(Beginning of Input)

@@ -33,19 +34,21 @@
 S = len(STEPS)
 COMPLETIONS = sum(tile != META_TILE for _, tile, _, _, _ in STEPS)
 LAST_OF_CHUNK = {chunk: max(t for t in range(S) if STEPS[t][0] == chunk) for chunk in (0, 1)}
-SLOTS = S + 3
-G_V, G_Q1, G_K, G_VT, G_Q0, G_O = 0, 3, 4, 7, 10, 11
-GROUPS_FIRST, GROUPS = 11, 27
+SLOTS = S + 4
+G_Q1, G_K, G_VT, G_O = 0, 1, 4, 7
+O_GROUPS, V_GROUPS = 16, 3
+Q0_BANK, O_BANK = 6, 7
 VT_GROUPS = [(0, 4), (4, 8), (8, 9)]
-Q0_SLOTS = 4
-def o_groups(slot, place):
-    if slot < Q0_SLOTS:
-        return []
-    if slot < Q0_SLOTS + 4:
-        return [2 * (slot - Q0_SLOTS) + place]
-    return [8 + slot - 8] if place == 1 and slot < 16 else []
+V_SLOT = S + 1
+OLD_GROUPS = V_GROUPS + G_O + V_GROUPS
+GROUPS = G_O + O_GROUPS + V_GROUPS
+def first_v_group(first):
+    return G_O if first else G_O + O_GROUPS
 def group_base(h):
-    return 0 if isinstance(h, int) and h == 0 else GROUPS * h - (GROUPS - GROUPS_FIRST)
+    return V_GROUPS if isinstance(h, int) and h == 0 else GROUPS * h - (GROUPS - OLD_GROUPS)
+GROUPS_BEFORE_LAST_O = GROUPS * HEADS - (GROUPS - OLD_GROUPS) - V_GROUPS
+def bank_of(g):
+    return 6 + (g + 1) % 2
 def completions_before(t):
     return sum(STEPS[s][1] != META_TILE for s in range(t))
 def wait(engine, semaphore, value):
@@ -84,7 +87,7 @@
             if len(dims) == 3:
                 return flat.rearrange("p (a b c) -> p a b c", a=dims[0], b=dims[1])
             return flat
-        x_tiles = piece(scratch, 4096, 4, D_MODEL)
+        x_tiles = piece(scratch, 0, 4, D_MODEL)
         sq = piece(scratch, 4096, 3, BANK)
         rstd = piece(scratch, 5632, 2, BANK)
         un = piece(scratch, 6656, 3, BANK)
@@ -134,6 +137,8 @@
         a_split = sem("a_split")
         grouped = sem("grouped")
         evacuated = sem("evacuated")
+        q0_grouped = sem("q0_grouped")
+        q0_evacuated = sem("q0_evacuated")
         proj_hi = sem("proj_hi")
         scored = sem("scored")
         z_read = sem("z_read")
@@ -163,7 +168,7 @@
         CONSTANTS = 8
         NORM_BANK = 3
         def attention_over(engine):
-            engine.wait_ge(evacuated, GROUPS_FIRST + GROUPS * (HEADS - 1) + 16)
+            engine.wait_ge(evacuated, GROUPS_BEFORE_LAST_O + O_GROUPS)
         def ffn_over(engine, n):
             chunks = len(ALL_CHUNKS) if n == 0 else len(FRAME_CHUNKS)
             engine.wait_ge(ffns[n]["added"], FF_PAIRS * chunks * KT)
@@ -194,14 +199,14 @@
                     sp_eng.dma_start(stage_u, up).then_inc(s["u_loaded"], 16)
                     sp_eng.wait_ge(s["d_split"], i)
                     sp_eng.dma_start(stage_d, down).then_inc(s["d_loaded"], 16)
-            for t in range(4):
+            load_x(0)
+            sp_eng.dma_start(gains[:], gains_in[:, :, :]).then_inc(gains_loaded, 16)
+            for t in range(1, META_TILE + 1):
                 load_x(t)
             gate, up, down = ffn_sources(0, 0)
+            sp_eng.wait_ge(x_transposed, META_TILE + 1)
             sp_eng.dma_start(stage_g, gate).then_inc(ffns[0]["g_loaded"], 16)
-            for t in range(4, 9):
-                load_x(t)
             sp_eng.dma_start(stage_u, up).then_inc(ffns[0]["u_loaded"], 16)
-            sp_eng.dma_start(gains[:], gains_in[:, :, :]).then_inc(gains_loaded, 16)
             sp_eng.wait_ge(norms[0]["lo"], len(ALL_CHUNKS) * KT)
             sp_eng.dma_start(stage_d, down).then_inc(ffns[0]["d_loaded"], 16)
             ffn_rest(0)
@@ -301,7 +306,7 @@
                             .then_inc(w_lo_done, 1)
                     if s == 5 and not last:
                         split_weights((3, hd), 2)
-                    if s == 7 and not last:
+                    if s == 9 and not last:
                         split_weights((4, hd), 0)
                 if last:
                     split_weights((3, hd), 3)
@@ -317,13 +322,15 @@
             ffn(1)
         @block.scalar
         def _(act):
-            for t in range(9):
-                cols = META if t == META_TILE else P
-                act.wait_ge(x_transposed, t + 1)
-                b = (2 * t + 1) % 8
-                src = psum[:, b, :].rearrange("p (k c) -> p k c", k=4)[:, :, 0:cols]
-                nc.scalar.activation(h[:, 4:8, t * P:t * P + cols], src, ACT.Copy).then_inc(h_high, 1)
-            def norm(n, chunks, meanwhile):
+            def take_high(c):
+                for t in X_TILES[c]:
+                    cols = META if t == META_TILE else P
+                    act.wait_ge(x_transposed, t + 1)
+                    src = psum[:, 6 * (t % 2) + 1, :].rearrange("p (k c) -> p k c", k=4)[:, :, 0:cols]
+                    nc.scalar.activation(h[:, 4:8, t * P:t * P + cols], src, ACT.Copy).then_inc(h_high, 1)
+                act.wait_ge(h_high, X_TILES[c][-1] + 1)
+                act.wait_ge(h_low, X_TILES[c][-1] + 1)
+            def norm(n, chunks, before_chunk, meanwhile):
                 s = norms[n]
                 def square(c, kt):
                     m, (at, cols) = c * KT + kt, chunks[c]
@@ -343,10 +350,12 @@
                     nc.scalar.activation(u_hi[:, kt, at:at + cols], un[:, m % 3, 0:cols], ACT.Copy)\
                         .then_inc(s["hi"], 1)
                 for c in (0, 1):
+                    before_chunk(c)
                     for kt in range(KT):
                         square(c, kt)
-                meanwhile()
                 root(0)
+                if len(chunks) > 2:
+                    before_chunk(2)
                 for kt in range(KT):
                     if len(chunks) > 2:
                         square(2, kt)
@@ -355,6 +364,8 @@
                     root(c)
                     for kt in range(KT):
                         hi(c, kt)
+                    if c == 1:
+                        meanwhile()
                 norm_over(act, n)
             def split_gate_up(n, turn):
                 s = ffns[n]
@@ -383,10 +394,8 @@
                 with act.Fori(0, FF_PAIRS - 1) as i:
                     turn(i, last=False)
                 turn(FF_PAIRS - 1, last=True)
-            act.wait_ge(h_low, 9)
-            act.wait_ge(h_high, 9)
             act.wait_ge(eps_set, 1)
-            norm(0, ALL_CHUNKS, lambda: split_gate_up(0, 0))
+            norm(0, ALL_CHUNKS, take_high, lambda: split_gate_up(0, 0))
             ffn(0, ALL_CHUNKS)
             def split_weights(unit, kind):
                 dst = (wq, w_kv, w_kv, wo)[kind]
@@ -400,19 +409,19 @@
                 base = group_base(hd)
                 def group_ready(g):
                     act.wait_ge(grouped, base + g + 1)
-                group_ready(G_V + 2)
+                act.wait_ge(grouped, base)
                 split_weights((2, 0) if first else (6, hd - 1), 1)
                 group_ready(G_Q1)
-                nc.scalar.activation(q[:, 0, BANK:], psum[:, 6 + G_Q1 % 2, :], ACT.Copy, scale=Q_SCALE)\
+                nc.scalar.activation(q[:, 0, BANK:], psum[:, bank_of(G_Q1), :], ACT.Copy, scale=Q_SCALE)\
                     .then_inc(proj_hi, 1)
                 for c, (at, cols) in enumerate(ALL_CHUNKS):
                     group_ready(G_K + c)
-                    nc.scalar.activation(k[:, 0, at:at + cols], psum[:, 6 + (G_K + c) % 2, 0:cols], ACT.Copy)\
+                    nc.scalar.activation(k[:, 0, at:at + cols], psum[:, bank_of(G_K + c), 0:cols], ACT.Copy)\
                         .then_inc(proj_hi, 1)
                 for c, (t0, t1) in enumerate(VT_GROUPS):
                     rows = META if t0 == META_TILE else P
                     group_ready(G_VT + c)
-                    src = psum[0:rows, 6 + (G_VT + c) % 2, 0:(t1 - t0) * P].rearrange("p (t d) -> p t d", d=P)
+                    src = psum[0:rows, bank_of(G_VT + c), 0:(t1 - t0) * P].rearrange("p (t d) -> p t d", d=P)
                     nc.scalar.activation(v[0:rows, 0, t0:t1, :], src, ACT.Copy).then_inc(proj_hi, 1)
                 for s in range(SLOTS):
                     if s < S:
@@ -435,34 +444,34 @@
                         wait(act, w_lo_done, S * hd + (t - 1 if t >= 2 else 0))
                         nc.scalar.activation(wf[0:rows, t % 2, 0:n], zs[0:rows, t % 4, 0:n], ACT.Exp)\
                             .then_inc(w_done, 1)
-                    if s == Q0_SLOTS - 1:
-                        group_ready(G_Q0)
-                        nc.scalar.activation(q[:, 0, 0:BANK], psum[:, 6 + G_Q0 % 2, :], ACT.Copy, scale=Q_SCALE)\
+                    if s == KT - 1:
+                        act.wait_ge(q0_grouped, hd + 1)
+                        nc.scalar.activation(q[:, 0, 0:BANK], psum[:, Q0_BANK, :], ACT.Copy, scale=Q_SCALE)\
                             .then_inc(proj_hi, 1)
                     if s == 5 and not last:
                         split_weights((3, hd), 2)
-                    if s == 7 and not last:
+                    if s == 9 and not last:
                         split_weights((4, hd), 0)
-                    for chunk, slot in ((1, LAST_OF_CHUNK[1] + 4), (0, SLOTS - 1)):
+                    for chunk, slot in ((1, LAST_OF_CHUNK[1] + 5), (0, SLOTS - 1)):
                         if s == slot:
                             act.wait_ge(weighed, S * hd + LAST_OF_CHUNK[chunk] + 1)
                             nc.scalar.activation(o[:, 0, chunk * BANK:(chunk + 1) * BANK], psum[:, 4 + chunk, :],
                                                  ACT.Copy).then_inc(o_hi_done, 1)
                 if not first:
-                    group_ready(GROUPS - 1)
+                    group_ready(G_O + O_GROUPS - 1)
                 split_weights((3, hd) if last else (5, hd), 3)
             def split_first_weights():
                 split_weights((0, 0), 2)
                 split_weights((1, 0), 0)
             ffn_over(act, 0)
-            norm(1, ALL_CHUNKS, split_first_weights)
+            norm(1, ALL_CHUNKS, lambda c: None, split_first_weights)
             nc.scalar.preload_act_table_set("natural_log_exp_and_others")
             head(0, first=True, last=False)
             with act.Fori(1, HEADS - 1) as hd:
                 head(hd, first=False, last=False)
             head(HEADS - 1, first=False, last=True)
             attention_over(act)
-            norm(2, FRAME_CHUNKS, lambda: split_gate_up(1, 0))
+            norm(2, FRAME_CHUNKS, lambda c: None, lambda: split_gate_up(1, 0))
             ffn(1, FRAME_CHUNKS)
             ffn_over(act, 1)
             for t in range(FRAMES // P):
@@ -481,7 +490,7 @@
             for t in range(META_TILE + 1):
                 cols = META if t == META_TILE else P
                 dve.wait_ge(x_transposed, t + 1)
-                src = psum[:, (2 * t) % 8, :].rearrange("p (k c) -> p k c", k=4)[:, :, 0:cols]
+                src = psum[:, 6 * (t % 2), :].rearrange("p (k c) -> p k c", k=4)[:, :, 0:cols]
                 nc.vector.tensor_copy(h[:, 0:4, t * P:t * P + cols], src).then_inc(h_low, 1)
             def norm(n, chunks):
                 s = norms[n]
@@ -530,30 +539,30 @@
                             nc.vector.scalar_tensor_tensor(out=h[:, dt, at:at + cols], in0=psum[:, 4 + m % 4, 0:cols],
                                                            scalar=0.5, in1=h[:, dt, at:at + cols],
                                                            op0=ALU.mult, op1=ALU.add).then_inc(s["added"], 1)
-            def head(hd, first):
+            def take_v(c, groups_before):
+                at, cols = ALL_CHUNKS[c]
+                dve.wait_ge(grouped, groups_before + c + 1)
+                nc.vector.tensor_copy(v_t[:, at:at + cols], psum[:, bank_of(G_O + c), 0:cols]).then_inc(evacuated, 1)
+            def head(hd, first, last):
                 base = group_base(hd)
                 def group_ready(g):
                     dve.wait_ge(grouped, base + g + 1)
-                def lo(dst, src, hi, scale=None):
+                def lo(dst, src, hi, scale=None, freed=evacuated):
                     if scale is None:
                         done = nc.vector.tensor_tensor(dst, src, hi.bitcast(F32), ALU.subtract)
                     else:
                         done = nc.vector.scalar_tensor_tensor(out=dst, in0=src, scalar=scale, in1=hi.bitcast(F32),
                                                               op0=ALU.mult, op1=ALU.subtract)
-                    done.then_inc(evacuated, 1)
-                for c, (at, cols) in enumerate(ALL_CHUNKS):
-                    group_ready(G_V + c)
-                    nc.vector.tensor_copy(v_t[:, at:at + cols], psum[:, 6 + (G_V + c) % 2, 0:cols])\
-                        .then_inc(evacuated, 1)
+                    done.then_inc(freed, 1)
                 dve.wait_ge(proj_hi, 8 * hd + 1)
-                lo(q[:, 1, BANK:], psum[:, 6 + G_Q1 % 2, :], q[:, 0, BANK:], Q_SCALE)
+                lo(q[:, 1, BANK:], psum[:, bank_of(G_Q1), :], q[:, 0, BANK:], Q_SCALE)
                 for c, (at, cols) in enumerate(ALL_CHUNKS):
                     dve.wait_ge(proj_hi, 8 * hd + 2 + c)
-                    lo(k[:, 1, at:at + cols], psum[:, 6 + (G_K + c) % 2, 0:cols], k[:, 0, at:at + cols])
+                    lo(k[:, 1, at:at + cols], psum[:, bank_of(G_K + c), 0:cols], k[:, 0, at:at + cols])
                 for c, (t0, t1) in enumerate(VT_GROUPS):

(End of Input)

▶ Assigned task
Of all the entries above, output exactly the lines between the one holding "attention_over(act)" and the one holding "c) % 2, 0:cols])\", inclusive.

▶ Answer for this exercise
             attention_over(act)
-            norm(2, FRAME_CHUNKS, lambda: split_gate_up(1, 0))
+            norm(2, FRAME_CHUNKS, lambda c: None, lambda: split_gate_up(1, 0))
             ffn(1, FRAME_CHUNKS)
             ffn_over(act, 1)
             for t in range(FRAMES // P):
@@ -481,7 +490,7 @@
             for t in range(META_TILE + 1):
                 cols = META if t == META_TILE else P
                 dve.wait_ge(x_transposed, t + 1)
-                src = psum[:, (2 * t) % 8, :].rearrange("p (k c) -> p k c", k=4)[:, :, 0:cols]
+                src = psum[:, 6 * (t % 2), :].rearrange("p (k c) -> p k c", k=4)[:, :, 0:cols]
                 nc.vector.tensor_copy(h[:, 0:4, t * P:t * P + cols], src).then_inc(h_low, 1)
             def norm(n, chunks):
                 s = norms[n]
@@ -530,30 +539,30 @@
                             nc.vector.scalar_tensor_tensor(out=h[:, dt, at:at + cols], in0=psum[:, 4 + m % 4, 0:cols],
                                                            scalar=0.5, in1=h[:, dt, at:at + cols],
                                                            op0=ALU.mult, op1=ALU.add).then_inc(s["added"], 1)
-            def head(hd, first):
+            def take_v(c, groups_before):
+                at, cols = ALL_CHUNKS[c]
+                dve.wait_ge(grouped, groups_before + c + 1)
+                nc.vector.tensor_copy(v_t[:, at:at + cols], psum[:, bank_of(G_O + c), 0:cols]).then_inc(evacuated, 1)
+            def head(hd, first, last):
                 base = group_base(hd)
                 def group_ready(g):
                     dve.wait_ge(grouped, base + g + 1)
-                def lo(dst, src, hi, scale=None):
+                def lo(dst, src, hi, scale=None, freed=evacuated):
                     if scale is None:
                         done = nc.vector.tensor_tensor(dst, src, hi.bitcast(F32), ALU.subtract)
                     else:
                         done = nc.vector.scalar_tensor_tensor(out=dst, in0=src, scalar=scale, in1=hi.bitcast(F32),
                                                               op0=ALU.mult, op1=ALU.subtract)
-                    done.then_inc(evacuated, 1)
-                for c, (at, cols) in enumerate(ALL_CHUNKS):
-                    group_ready(G_V + c)
-                    nc.vector.tensor_copy(v_t[:, at:at + cols], psum[:, 6 + (G_V + c) % 2, 0:cols])\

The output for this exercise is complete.